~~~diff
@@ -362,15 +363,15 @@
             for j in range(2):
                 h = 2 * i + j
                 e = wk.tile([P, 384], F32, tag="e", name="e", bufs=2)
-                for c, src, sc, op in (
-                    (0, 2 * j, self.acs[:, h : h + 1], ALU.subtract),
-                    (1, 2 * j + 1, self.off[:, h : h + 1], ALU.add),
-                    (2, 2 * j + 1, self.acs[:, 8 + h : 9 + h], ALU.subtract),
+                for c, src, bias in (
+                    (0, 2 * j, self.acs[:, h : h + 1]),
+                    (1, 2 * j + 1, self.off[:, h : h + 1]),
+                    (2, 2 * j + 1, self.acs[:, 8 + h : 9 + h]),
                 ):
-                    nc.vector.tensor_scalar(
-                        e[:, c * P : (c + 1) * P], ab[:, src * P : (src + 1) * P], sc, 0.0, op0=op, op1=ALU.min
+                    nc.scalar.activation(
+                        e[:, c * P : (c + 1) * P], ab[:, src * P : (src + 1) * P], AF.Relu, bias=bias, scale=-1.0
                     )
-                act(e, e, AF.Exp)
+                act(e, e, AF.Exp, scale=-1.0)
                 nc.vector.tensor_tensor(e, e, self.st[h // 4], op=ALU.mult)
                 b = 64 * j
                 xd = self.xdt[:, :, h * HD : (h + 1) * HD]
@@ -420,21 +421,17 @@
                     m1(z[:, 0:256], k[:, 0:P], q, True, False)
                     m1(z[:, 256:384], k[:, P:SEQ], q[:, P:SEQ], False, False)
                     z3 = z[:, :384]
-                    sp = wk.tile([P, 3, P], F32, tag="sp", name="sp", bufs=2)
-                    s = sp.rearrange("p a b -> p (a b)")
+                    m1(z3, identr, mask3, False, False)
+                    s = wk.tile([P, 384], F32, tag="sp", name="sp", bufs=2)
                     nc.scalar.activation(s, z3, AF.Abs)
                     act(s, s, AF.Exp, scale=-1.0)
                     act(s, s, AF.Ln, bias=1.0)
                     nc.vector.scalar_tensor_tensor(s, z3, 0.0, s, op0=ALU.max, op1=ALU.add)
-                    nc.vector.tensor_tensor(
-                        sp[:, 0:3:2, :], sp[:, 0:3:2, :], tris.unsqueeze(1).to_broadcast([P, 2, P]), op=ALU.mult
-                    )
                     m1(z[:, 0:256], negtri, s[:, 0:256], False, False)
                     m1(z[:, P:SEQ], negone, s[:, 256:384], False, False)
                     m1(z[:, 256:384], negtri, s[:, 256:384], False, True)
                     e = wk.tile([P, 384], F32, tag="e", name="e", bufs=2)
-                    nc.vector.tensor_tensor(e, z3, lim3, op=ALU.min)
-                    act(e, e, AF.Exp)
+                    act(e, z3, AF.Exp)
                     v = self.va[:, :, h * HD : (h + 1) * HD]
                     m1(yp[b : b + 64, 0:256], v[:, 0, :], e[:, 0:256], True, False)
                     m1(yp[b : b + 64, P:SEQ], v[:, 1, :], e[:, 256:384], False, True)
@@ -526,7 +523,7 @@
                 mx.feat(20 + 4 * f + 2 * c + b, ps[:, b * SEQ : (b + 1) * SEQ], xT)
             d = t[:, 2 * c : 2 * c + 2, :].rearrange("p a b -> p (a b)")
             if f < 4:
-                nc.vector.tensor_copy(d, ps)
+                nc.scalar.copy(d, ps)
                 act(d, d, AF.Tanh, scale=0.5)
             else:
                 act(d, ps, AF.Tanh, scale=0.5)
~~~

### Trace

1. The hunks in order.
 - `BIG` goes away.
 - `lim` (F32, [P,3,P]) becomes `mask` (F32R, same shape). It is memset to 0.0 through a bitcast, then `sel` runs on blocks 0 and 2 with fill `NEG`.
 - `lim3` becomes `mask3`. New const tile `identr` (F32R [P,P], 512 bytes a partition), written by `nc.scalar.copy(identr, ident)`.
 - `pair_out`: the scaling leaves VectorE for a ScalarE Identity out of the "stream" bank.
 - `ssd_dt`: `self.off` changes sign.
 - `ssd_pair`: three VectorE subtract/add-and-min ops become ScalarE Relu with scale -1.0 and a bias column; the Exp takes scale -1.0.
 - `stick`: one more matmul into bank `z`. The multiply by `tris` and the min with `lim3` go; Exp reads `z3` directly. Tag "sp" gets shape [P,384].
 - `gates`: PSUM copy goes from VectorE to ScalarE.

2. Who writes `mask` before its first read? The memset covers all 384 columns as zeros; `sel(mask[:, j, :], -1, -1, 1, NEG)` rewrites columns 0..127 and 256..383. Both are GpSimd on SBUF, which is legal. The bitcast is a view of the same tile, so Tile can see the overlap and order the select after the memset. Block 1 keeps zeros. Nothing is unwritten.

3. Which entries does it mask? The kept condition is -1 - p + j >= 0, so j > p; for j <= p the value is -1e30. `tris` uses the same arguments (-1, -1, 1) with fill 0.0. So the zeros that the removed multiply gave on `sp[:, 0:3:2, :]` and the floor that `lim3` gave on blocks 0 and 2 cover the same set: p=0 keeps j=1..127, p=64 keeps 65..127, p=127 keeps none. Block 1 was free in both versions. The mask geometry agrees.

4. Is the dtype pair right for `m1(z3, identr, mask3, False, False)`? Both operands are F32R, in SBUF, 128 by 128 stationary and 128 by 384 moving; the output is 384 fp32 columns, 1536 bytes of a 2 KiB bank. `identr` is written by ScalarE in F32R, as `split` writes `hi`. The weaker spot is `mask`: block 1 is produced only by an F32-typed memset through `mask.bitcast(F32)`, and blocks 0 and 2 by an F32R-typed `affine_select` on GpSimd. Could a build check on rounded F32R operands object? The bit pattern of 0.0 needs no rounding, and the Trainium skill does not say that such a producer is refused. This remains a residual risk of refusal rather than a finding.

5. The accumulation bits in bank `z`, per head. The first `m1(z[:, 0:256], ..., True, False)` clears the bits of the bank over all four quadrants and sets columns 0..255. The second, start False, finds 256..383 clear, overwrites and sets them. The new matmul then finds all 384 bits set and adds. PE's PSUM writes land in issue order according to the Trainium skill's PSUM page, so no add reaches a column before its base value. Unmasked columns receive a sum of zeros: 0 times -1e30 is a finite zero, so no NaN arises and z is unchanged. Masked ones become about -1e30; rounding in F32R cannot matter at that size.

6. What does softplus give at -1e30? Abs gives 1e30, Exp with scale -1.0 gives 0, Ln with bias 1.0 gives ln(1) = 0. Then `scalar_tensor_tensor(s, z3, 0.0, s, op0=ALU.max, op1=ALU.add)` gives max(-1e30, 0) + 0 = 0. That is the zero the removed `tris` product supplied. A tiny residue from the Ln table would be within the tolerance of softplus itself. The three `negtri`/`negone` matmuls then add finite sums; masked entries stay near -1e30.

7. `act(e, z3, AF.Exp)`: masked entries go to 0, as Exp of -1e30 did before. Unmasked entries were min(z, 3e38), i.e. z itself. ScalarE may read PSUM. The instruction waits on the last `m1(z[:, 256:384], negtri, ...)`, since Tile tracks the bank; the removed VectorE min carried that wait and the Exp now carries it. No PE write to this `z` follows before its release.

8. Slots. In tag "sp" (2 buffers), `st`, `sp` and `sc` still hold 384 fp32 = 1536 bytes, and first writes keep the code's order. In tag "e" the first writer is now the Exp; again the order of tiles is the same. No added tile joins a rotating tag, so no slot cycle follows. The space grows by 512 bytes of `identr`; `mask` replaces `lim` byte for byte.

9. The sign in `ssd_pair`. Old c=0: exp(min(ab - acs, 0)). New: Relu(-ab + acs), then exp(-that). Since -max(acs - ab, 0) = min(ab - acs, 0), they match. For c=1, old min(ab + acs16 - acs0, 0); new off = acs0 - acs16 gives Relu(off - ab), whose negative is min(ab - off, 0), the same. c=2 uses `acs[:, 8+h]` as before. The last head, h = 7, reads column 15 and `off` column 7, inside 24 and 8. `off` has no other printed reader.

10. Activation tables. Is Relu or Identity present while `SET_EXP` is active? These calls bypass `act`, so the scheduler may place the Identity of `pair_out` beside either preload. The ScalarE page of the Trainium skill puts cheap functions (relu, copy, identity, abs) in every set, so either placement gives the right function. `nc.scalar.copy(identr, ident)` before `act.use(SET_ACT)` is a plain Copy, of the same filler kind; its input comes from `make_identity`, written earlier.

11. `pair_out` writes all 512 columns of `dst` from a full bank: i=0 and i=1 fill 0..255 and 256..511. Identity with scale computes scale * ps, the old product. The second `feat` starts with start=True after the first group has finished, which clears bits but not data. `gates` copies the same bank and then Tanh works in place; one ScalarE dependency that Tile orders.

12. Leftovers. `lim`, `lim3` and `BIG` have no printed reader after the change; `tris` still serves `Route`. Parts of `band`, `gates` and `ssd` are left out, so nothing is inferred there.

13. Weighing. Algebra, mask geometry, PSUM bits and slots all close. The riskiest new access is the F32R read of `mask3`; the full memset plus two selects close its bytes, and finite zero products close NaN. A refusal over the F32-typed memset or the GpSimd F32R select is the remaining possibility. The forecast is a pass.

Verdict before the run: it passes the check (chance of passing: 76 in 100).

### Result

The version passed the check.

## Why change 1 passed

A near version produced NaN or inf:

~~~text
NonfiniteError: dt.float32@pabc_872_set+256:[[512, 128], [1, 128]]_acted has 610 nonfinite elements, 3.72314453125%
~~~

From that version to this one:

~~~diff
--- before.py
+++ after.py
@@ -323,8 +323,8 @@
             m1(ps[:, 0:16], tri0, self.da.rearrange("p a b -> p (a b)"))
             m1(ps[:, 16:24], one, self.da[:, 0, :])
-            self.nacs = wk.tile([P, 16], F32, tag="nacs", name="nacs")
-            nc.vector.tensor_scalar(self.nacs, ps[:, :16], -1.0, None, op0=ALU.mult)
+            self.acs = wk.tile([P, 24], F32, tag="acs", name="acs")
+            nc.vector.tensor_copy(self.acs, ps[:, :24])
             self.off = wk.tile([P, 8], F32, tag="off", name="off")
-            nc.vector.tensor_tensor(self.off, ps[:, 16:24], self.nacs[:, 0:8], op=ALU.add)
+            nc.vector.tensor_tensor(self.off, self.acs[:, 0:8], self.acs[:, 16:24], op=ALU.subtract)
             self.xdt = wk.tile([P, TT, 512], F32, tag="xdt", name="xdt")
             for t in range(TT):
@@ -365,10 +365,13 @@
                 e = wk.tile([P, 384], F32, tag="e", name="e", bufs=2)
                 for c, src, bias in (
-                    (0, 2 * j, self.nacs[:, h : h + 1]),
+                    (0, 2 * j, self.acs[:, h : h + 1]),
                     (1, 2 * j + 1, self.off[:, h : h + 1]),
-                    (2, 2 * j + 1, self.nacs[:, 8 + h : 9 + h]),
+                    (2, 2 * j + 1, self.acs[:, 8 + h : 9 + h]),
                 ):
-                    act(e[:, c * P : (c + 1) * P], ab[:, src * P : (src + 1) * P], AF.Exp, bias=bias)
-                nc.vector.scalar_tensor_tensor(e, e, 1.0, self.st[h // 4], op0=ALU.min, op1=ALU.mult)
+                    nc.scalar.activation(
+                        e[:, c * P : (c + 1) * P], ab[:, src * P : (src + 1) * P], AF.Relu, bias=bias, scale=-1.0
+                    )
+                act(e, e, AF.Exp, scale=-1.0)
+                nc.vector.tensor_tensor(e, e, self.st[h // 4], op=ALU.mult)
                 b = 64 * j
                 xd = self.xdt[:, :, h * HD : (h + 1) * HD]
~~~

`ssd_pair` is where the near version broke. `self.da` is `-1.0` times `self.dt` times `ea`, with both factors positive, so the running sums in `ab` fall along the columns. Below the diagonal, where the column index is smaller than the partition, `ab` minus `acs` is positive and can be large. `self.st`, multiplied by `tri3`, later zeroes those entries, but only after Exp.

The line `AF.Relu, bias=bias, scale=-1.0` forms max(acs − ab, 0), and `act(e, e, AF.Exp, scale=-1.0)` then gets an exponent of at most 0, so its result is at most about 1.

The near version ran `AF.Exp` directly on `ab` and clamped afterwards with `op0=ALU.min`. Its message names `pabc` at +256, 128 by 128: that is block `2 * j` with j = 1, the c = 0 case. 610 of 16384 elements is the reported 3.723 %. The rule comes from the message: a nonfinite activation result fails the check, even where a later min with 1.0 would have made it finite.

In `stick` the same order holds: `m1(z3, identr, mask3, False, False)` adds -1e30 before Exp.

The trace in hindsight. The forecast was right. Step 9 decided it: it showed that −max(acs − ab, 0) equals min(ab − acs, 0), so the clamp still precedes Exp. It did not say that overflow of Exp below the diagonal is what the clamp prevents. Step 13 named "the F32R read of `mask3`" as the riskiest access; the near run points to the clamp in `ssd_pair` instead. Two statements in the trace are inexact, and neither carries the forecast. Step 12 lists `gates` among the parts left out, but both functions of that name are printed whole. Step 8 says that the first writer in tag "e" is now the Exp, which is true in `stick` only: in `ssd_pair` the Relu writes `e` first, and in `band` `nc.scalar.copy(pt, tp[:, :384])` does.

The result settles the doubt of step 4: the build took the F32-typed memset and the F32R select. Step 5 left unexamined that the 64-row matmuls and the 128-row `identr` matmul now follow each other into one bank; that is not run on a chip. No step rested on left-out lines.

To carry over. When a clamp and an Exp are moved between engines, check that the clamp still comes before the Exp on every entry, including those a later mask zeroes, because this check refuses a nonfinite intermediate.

********************

PROBLEM TO WORK ON: Reply with the number of lines in the material above that contain "through", and nothing more.

ANSWER TO THE EXERCISE: 2